What you need to do: Each record should be given back exactly, with none missing.

Items from a dataset:
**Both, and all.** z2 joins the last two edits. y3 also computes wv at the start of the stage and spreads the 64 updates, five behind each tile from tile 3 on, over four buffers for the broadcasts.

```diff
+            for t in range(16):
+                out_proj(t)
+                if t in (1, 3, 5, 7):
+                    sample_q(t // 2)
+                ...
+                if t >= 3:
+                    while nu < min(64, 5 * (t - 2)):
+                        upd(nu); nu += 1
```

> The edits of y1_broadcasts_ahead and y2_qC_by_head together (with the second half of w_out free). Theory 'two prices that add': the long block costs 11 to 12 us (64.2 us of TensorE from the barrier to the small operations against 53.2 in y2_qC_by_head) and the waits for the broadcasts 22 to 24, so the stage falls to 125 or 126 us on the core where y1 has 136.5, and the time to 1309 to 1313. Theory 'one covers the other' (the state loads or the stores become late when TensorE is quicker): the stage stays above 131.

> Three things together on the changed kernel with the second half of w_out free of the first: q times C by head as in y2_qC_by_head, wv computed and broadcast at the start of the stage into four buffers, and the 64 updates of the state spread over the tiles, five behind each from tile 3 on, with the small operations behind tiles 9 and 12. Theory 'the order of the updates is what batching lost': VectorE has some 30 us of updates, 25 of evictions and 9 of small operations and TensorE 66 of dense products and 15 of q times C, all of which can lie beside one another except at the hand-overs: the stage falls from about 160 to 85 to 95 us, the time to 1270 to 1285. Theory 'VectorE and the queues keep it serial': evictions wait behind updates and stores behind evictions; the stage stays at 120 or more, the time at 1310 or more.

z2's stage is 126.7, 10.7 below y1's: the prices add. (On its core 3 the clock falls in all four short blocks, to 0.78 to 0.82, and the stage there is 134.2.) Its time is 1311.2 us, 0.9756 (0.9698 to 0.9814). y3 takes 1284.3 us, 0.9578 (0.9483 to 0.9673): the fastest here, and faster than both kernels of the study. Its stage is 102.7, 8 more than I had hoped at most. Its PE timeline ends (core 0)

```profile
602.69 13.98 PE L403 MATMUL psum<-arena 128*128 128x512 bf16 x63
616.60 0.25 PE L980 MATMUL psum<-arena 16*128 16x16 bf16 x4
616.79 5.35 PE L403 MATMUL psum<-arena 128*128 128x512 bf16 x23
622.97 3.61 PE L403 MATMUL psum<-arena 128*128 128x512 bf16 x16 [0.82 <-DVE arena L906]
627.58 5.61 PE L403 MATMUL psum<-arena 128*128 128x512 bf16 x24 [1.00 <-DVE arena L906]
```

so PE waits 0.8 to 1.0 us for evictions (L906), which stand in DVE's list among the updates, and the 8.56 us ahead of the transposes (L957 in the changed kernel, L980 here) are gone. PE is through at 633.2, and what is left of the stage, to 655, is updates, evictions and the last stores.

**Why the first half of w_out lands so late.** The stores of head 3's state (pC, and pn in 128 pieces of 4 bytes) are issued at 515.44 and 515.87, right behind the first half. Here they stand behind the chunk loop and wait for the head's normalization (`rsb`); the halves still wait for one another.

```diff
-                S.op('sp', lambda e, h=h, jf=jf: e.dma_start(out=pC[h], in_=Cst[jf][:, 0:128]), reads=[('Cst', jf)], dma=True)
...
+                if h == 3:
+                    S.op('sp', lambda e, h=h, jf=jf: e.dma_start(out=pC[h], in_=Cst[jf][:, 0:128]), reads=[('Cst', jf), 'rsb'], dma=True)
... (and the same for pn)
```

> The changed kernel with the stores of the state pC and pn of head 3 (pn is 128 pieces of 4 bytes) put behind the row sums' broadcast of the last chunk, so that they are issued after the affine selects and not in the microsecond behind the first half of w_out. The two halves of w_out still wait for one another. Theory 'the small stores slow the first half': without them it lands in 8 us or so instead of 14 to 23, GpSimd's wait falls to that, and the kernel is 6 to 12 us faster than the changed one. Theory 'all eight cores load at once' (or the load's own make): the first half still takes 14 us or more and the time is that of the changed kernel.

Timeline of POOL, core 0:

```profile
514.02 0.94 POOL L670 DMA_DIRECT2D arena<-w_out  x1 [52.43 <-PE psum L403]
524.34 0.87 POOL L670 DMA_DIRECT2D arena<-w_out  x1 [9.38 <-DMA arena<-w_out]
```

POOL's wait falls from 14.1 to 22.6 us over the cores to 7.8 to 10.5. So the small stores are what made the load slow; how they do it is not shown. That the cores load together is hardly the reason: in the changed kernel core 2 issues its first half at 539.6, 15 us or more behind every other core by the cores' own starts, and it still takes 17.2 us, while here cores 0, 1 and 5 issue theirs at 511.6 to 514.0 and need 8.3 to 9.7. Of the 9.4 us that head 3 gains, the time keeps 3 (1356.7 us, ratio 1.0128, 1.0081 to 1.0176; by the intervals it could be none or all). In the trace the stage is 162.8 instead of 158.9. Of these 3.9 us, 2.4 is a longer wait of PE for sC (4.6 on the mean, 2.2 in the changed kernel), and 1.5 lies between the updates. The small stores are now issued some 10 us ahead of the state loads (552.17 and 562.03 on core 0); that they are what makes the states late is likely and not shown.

Reply to the task:
**Both, and all.** z2 joins the last two edits. y3 also computes wv at the start of the stage and spreads the 64 updates, five behind each tile from tile 3 on, over four buffers for the broadcasts.

```diff
+            for t in range(16):
+                out_proj(t)
+                if t in (1, 3, 5, 7):
+                    sample_q(t // 2)
+                ...
+                if t >= 3:
+                    while nu < min(64, 5 * (t - 2)):
+                        upd(nu); nu += 1
```

> The edits of y1_broadcasts_ahead and y2_qC_by_head together (with the second half of w_out free). Theory 'two prices that add': the long block costs 11 to 12 us (64.2 us of TensorE from the barrier to the small operations against 53.2 in y2_qC_by_head) and the waits for the broadcasts 22 to 24, so the stage falls to 125 or 126 us on the core where y1 has 136.5, and the time to 1309 to 1313. Theory 'one covers the other' (the state loads or the stores become late when TensorE is quicker): the stage stays above 131.

> Three things together on the changed kernel with the second half of w_out free of the first: q times C by head as in y2_qC_by_head, wv computed and broadcast at the start of the stage into four buffers, and the 64 updates of the state spread over the tiles, five behind each from tile 3 on, with the small operations behind tiles 9 and 12. Theory 'the order of the updates is what batching lost': VectorE has some 30 us of updates, 25 of evictions and 9 of small operations and TensorE 66 of dense products and 15 of q times C, all of which can lie beside one another except at the hand-overs: the stage falls from about 160 to 85 to 95 us, the time to 1270 to 1285. Theory 'VectorE and the queues keep it serial': evictions wait behind updates and stores behind evictions; the stage stays at 120 or more, the time at 1310 or more.

z2's stage is 126.7, 10.7 below y1's: the prices add. (On its core 3 the clock falls in all four short blocks, to 0.78 to 0.82, and the stage there is 134.2.) Its time is 1311.2 us, 0.9756 (0.9698 to 0.9814). y3 takes 1284.3 us, 0.9578 (0.9483 to 0.9673): the fastest here, and faster than both kernels of the study. Its stage is 102.7, 8 more than I had hoped at most. Its PE timeline ends (core 0)

```profile
602.69 13.98 PE L403 MATMUL psum<-arena 128*128 128x512 bf16 x63
616.60 0.25 PE L980 MATMUL psum<-arena 16*128 16x16 bf16 x4
616.79 5.35 PE L403 MATMUL psum<-arena 128*128 128x512 bf16 x23
622.97 3.61 PE L403 MATMUL psum<-arena 128*128 128x512 bf16 x16 [0.82 <-DVE arena L906]
627.58 5.61 PE L403 MATMUL psum<-arena 128*128 128x512 bf16 x24 [1.00 <-DVE arena L906]
```

so PE waits 0.8 to 1.0 us for evictions (L906), which stand in DVE's list among the updates, and the 8.56 us ahead of the transposes (L957 in the changed kernel, L980 here) are gone. PE is through at 633.2, and what is left of the stage, to 655, is updates, evictions and the last stores.

**Why the first half of w_out lands so late.** The stores of head 3's state (pC, and pn in 128 pieces of 4 bytes) are issued at 515.44 and 515.87, right behind the first half. Here they stand behind the chunk loop and wait for the head's normalization (`rsb`); the halves still wait for one another.

```diff
-                S.op('sp', lambda e, h=h, jf=jf: e.dma_start(out=pC[h], in_=Cst[jf][:, 0:128]), reads=[('Cst', jf)], dma=True)
...
+                if h == 3:
+                    S.op('sp', lambda e, h=h, jf=jf: e.dma_start(out=pC[h], in_=Cst[jf][:, 0:128]), reads=[('Cst', jf), 'rsb'], dma=True)
... (and the same for pn)
```

> The changed kernel with the stores of the state pC and pn of head 3 (pn is 128 pieces of 4 bytes) put behind the row sums' broadcast of the last chunk, so that they are issued after the affine selects and not in the microsecond behind the first half of w_out. The two halves of w_out still wait for one another. Theory 'the small stores slow the first half': without them it lands in 8 us or so instead of 14 to 23, GpSimd's wait falls to that, and the kernel is 6 to 12 us faster than the changed one. Theory 'all eight cores load at once' (or the load's own make): the first half still takes 14 us or more and the time is that of the changed kernel.

Timeline of POOL, core 0:

```profile
514.02 0.94 POOL L670 DMA_DIRECT2D arena<-w_out  x1 [52.43 <-PE psum L403]
524.34 0.87 POOL L670 DMA_DIRECT2D arena<-w_out  x1 [9.38 <-DMA arena<-w_out]
```

POOL's wait falls from 14.1 to 22.6 us over the cores to 7.8 to 10.5. So the small stores are what made the load slow; how they do it is not shown. That the cores load together is hardly the reason: in the changed kernel core 2 issues its first half at 539.6, 15 us or more behind every other core by the cores' own starts, and it still takes 17.2 us, while here cores 0, 1 and 5 issue theirs at 511.6 to 514.0 and need 8.3 to 9.7. Of the 9.4 us that head 3 gains, the time keeps 3 (1356.7 us, ratio 1.0128, 1.0081 to 1.0176; by the intervals it could be none or all). In the trace the stage is 162.8 instead of 158.9. Of these 3.9 us, 2.4 is a longer wait of PE for sC (4.6 on the mean, 2.2 in the changed kernel), and 1.5 lies between the updates. The small stores are now issued some 10 us ahead of the state loads (552.17 and 562.03 on core 0); that they are what makes the states late is likely and not shown.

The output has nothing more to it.